Exercise goal
Taking the listing below, restate word for word each line from the line with "-981,15 +983,19 @@" to the line with "pr[1][0], gg, 0, 5)", ends included, and stop there.

Supplied records
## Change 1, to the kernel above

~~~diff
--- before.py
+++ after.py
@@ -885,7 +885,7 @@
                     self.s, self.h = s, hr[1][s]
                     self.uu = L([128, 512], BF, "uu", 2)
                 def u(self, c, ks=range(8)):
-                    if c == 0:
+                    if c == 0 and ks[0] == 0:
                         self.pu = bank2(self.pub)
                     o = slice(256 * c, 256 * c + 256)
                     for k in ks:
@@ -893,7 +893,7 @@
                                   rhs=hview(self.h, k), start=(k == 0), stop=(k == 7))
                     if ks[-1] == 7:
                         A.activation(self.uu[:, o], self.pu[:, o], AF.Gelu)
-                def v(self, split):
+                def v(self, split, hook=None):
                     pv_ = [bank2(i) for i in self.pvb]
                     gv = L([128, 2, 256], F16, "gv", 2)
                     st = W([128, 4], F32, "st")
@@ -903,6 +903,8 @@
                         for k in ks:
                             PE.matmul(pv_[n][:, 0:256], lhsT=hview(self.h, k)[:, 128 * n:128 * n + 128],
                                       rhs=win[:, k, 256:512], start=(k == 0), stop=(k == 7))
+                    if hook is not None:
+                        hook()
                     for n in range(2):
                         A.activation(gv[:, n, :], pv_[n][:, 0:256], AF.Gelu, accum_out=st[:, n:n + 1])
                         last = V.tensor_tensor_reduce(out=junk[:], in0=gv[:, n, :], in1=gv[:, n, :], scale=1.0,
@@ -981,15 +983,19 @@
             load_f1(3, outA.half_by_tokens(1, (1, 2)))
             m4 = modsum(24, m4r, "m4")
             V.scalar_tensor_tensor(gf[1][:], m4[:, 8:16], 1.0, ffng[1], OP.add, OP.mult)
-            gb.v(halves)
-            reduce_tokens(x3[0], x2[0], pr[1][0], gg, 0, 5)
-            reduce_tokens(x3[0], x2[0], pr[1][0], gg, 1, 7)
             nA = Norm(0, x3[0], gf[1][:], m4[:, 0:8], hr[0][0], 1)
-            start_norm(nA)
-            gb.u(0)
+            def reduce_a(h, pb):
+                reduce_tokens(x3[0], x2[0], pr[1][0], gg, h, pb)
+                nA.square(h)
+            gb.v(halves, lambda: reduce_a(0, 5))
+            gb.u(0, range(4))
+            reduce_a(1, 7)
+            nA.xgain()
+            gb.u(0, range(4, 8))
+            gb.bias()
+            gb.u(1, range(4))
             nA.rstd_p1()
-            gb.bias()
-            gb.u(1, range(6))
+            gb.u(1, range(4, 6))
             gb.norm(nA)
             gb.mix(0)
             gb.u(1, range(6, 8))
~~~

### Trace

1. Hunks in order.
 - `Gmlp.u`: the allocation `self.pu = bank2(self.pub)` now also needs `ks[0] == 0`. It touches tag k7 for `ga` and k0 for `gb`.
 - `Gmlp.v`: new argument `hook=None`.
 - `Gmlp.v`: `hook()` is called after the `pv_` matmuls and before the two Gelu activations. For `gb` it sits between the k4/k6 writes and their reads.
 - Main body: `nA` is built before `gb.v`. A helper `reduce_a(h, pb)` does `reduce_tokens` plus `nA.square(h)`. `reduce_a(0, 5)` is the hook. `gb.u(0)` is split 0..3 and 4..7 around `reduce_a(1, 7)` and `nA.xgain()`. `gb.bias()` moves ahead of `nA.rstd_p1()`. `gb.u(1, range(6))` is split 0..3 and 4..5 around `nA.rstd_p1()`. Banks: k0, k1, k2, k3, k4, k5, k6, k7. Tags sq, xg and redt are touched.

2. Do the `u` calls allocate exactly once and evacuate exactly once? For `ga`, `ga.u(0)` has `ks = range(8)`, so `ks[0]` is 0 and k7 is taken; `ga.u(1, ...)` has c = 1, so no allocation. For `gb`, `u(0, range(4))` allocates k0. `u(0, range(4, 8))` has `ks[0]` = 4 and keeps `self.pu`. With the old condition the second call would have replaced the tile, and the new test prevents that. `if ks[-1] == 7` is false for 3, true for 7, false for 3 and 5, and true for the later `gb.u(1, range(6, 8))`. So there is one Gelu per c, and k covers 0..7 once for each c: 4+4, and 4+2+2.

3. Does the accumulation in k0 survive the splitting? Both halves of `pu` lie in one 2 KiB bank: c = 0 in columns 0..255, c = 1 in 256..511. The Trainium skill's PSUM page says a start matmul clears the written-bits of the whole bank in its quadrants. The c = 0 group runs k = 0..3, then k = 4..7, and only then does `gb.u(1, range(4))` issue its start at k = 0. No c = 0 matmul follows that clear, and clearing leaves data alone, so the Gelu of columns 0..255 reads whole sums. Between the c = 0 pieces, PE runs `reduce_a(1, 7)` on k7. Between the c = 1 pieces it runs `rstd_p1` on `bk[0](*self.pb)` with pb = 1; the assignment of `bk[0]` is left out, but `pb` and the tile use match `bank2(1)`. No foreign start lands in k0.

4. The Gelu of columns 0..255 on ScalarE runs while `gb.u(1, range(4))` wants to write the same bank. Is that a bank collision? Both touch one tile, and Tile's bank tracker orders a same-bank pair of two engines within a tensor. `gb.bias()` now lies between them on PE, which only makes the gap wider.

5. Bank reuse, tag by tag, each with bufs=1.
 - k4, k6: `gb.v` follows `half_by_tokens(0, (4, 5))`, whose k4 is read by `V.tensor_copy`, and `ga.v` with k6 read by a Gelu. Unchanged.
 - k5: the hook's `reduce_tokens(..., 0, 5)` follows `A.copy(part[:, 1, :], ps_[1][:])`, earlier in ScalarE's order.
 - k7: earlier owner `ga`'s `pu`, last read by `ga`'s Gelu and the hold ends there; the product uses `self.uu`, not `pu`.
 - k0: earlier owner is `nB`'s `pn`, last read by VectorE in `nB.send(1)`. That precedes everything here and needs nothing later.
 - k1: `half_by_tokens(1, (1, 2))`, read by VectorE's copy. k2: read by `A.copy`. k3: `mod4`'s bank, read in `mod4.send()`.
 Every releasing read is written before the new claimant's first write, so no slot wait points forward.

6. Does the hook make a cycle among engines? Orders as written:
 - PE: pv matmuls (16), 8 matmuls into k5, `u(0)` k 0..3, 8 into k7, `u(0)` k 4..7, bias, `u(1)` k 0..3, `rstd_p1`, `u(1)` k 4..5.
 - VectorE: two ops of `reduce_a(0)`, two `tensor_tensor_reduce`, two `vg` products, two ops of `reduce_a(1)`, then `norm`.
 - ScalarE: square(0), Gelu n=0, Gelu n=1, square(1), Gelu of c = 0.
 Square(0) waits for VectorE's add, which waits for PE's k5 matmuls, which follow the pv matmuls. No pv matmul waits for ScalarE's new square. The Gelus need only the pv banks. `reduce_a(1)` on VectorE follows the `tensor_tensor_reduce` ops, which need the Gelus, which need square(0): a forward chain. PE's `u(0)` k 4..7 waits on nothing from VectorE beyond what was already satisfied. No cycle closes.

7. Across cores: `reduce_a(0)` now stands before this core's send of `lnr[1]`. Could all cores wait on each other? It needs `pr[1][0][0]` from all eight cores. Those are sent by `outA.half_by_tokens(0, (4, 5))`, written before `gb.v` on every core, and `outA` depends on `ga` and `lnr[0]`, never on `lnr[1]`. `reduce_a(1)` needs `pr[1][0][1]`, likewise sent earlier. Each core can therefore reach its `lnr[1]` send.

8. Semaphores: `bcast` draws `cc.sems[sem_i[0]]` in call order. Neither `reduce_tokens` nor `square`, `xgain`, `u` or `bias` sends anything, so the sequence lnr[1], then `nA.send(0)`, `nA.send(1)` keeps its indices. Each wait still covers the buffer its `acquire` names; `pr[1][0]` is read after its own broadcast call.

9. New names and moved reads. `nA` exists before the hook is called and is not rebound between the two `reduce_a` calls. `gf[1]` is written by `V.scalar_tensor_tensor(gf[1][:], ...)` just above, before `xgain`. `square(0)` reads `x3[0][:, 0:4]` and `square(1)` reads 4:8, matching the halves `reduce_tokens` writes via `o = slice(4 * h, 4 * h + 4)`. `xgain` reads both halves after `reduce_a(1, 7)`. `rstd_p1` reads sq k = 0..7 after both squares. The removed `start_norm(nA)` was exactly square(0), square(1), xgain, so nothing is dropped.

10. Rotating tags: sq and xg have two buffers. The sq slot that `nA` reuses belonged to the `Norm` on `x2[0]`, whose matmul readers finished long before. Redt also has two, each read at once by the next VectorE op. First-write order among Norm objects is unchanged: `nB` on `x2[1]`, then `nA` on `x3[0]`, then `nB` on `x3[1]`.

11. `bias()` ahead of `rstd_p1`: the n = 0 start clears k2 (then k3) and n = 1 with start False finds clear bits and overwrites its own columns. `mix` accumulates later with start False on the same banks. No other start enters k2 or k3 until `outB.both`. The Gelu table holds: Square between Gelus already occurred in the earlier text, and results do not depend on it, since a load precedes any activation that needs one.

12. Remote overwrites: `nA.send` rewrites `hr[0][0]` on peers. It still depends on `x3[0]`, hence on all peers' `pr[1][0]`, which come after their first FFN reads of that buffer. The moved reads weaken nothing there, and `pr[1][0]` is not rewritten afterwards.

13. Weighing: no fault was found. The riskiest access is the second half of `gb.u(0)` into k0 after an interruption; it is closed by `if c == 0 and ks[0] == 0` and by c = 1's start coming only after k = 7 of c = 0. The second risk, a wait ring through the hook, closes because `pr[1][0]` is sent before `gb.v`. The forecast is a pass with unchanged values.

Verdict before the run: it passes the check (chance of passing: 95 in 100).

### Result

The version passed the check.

Result
@@ -981,15 +983,19 @@
             load_f1(3, outA.half_by_tokens(1, (1, 2)))
             m4 = modsum(24, m4r, "m4")
             V.scalar_tensor_tensor(gf[1][:], m4[:, 8:16], 1.0, ffng[1], OP.add, OP.mult)
-            gb.v(halves)
-            reduce_tokens(x3[0], x2[0], pr[1][0], gg, 0, 5)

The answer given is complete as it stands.